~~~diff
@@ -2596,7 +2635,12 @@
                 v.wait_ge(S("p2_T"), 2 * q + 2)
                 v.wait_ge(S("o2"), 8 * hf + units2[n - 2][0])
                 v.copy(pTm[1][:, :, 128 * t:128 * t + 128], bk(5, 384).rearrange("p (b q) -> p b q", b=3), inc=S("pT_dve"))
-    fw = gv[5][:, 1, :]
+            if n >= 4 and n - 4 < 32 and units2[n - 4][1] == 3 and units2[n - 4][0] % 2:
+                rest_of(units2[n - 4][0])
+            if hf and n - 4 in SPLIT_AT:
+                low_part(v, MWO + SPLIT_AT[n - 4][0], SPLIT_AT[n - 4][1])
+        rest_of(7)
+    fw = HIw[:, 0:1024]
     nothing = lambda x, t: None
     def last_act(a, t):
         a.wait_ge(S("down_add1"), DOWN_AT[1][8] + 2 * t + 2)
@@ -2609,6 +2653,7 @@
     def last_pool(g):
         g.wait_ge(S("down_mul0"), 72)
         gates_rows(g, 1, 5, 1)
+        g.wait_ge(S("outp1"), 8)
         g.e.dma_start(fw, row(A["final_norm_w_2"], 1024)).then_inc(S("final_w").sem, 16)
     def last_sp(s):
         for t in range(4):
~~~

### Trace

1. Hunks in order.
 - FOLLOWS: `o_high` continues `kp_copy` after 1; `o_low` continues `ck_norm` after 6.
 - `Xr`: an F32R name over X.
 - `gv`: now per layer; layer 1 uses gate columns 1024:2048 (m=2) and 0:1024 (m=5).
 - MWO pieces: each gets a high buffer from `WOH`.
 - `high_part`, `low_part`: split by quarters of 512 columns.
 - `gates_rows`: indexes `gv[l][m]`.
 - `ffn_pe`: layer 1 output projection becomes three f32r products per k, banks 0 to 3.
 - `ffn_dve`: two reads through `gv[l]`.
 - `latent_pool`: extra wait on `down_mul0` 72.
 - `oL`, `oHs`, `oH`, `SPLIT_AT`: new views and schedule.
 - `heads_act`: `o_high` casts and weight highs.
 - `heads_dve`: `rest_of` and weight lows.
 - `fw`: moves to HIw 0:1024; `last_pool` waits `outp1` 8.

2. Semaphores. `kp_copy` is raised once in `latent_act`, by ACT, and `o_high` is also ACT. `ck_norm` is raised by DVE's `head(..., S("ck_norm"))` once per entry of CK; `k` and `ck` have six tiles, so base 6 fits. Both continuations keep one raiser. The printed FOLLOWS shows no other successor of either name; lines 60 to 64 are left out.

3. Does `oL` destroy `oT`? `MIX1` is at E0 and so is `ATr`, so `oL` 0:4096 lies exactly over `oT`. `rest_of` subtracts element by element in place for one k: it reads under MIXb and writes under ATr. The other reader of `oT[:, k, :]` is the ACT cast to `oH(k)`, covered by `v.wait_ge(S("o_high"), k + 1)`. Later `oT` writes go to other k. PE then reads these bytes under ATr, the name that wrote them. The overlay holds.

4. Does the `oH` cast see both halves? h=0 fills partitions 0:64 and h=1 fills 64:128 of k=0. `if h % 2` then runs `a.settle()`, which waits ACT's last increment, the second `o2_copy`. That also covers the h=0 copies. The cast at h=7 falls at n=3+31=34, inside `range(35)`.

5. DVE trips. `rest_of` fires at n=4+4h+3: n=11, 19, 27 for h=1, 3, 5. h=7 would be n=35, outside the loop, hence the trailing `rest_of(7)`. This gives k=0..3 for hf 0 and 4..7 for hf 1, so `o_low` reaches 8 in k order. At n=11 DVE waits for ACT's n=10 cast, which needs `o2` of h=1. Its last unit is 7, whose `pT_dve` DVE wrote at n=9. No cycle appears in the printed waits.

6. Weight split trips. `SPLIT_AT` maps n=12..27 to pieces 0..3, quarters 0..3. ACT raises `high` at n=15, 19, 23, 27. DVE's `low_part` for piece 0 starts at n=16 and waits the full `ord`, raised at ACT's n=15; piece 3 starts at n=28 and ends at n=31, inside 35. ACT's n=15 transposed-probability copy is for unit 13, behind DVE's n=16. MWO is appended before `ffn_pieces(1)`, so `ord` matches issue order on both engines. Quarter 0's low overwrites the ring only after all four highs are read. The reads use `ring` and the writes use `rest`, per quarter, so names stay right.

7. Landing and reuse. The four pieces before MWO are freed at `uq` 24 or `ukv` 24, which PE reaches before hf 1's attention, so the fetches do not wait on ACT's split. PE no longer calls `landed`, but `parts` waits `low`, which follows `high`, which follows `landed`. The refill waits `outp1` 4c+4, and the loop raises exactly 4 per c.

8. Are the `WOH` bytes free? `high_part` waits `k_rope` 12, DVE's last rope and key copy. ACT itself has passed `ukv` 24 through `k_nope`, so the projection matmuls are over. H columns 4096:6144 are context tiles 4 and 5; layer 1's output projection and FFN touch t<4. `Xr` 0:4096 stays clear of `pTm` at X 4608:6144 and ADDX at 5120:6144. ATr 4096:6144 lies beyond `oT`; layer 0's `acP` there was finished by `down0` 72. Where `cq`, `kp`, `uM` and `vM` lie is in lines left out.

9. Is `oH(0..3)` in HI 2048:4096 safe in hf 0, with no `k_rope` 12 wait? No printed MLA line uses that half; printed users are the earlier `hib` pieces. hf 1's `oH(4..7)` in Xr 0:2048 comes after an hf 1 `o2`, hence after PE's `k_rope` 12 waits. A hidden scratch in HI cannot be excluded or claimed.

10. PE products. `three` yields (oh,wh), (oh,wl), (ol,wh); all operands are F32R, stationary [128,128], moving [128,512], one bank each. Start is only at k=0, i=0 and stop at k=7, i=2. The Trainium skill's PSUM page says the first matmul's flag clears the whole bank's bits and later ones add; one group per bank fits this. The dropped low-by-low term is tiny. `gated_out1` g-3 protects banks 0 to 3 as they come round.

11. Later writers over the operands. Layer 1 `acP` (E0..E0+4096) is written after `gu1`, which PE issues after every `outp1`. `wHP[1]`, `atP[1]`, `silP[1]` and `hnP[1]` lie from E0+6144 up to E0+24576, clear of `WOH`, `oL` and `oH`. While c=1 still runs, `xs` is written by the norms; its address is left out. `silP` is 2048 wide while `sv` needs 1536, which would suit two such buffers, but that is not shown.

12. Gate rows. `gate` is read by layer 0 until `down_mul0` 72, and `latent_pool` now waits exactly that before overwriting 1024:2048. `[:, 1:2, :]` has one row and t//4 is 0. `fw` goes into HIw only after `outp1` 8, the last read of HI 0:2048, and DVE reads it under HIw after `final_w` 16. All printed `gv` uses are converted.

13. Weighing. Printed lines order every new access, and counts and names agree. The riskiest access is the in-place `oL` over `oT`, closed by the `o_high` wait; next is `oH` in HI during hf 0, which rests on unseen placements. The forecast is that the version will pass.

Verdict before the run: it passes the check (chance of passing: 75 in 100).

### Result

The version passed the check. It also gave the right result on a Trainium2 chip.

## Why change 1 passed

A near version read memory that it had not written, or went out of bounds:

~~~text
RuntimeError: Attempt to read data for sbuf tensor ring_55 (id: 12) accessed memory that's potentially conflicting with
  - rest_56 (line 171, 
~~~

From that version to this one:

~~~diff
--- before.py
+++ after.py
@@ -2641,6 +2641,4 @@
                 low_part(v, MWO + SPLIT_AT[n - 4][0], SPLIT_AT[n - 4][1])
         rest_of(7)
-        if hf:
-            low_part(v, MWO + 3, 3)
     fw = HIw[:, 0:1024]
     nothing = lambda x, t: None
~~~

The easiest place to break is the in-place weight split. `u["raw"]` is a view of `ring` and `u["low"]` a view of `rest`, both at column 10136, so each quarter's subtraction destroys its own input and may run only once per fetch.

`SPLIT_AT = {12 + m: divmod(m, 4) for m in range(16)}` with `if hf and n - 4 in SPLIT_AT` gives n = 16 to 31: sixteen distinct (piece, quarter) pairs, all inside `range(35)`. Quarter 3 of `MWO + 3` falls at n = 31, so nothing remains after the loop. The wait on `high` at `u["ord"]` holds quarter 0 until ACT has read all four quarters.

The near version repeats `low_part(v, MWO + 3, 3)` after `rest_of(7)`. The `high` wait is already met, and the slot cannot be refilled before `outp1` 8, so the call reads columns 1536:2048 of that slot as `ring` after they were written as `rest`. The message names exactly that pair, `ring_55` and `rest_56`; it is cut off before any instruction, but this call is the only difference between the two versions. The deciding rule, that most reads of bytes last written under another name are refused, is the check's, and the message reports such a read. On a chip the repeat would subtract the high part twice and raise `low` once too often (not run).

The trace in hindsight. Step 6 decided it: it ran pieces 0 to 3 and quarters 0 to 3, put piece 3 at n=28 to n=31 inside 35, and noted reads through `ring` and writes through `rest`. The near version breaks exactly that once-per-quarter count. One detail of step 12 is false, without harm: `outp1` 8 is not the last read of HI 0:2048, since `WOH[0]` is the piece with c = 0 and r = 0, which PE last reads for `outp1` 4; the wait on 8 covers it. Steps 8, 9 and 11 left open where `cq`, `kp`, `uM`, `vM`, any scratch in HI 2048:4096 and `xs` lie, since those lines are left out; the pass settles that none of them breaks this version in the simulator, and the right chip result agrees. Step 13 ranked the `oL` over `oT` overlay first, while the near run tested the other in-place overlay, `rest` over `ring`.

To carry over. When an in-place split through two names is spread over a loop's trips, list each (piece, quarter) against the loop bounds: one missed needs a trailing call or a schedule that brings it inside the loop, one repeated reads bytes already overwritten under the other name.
──────
Work to complete
Beginning with the line holding "of 512 columns." and ending with the line holding "moves to HIw", write out the stretch of material above exactly; add no further lines.

Your solution
 - `high_part`, `low_part`: split by quarters of 512 columns.
 - `gates_rows`: indexes `gv[l][m]`.
 - `ffn_pe`: layer 1 output projection becomes three f32r products per k, banks 0 to 3.
 - `ffn_dve`: two reads through `gv[l]`.
 - `latent_pool`: extra wait on `down_mul0` 72.
 - `oL`, `oHs`, `oH`, `SPLIT_AT`: new views and schedule.
 - `heads_act`: `o_high` casts and weight highs.
 - `heads_dve`: `rest_of` and weight lows.
 - `fw`: moves to HIw 0:1024; `last_pool` waits `outp1` 8.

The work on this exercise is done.